→ Aim of the task:
Report how many lines in the data below hold the string "version". Nothing else should appear in the answer.

[[ Recorded information open ]]

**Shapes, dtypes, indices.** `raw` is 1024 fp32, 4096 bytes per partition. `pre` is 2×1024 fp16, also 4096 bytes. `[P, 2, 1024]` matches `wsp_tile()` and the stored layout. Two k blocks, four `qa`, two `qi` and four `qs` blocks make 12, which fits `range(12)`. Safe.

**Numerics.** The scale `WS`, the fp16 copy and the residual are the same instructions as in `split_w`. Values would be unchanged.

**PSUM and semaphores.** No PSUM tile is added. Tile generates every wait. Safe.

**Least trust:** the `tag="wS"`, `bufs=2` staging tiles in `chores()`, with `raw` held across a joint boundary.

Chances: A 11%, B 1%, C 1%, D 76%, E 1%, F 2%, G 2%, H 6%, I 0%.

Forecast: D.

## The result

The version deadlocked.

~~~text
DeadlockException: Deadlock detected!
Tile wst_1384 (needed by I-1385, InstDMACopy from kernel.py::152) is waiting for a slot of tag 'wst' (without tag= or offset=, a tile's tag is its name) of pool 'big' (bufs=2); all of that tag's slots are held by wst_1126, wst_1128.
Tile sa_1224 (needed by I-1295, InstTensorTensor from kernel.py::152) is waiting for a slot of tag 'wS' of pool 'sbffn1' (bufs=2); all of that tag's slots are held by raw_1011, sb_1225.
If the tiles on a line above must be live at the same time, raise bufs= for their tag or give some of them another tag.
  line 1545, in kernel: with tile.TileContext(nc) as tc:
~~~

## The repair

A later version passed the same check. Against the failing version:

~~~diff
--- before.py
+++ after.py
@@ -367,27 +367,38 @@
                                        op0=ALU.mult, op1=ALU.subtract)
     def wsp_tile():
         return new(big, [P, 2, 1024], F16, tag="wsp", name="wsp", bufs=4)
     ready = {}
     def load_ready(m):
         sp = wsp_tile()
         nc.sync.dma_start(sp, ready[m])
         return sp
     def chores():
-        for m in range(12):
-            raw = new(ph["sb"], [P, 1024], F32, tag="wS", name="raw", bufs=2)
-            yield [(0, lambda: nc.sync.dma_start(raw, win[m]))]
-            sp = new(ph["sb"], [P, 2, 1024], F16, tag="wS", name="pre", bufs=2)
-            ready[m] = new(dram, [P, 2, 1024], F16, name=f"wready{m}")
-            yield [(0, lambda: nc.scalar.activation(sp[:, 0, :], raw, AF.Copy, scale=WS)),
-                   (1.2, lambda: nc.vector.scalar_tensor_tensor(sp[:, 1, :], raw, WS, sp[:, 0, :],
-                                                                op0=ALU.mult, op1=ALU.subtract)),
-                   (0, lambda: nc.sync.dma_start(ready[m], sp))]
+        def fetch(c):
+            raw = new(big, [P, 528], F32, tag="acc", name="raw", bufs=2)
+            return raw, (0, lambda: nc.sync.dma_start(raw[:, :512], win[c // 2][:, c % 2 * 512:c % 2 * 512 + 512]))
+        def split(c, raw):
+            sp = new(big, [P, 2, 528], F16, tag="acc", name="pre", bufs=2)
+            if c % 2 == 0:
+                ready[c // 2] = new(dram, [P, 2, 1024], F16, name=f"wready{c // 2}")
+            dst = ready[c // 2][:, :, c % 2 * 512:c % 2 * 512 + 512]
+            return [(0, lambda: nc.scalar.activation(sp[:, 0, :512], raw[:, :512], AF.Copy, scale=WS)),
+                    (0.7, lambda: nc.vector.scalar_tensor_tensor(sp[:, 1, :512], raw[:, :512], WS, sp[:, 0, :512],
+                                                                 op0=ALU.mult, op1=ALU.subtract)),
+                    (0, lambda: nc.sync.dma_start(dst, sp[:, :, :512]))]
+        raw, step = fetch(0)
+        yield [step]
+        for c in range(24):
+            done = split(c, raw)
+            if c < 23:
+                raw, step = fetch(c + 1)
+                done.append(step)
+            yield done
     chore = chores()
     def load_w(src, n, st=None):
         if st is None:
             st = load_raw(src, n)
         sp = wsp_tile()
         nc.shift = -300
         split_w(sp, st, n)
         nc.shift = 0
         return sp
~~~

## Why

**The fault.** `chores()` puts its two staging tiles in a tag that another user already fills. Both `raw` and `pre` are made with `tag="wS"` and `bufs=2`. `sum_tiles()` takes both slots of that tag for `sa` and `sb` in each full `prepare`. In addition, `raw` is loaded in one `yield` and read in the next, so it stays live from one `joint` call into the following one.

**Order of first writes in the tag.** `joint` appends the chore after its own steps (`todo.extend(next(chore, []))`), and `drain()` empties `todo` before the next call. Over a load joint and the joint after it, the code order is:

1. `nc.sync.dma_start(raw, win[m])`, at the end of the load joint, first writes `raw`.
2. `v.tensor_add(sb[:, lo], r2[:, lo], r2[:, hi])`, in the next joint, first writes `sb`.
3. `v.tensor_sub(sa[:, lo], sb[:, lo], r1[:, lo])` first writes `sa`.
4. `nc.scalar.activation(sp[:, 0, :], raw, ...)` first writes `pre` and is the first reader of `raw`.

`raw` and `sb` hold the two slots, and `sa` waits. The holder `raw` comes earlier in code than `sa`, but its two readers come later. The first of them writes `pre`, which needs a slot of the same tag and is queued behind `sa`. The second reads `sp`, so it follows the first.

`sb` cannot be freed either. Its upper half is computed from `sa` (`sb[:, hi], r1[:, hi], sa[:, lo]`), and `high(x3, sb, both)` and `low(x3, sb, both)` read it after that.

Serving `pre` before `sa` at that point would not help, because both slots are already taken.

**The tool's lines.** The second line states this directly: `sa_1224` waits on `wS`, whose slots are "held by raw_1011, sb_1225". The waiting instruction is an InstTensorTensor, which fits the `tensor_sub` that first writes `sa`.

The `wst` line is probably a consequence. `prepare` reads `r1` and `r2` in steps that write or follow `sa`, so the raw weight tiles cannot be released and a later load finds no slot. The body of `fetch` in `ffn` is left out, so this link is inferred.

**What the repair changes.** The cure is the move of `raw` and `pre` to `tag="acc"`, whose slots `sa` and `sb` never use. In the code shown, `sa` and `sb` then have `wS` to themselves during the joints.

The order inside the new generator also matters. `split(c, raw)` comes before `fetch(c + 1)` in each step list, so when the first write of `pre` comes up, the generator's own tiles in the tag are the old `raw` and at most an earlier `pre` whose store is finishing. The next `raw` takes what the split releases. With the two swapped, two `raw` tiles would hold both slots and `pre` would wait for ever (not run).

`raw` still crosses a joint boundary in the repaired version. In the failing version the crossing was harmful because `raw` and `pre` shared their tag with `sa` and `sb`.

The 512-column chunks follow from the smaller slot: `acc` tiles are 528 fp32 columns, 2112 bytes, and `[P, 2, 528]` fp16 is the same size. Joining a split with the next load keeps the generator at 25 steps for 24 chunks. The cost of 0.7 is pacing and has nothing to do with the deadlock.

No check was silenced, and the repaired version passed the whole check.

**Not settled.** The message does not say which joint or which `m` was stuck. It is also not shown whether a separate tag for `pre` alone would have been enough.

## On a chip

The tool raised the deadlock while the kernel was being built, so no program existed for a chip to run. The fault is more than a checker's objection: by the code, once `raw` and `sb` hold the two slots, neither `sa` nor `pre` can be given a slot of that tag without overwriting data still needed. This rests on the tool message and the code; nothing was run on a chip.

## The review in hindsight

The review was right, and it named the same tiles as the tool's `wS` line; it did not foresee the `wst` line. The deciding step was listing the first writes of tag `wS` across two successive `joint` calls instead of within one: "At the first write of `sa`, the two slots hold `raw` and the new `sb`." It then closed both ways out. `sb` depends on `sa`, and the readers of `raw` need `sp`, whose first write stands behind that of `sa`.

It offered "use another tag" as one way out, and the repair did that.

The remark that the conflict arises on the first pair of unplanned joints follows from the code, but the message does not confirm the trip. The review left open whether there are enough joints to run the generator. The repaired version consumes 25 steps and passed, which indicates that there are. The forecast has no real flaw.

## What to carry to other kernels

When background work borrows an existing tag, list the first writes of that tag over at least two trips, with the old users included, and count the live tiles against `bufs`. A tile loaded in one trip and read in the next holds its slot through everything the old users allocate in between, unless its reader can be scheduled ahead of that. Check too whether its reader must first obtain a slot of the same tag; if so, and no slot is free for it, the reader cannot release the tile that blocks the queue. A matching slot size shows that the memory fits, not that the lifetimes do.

[[ Recorded information closed ]]

→ Response to the exercise:
5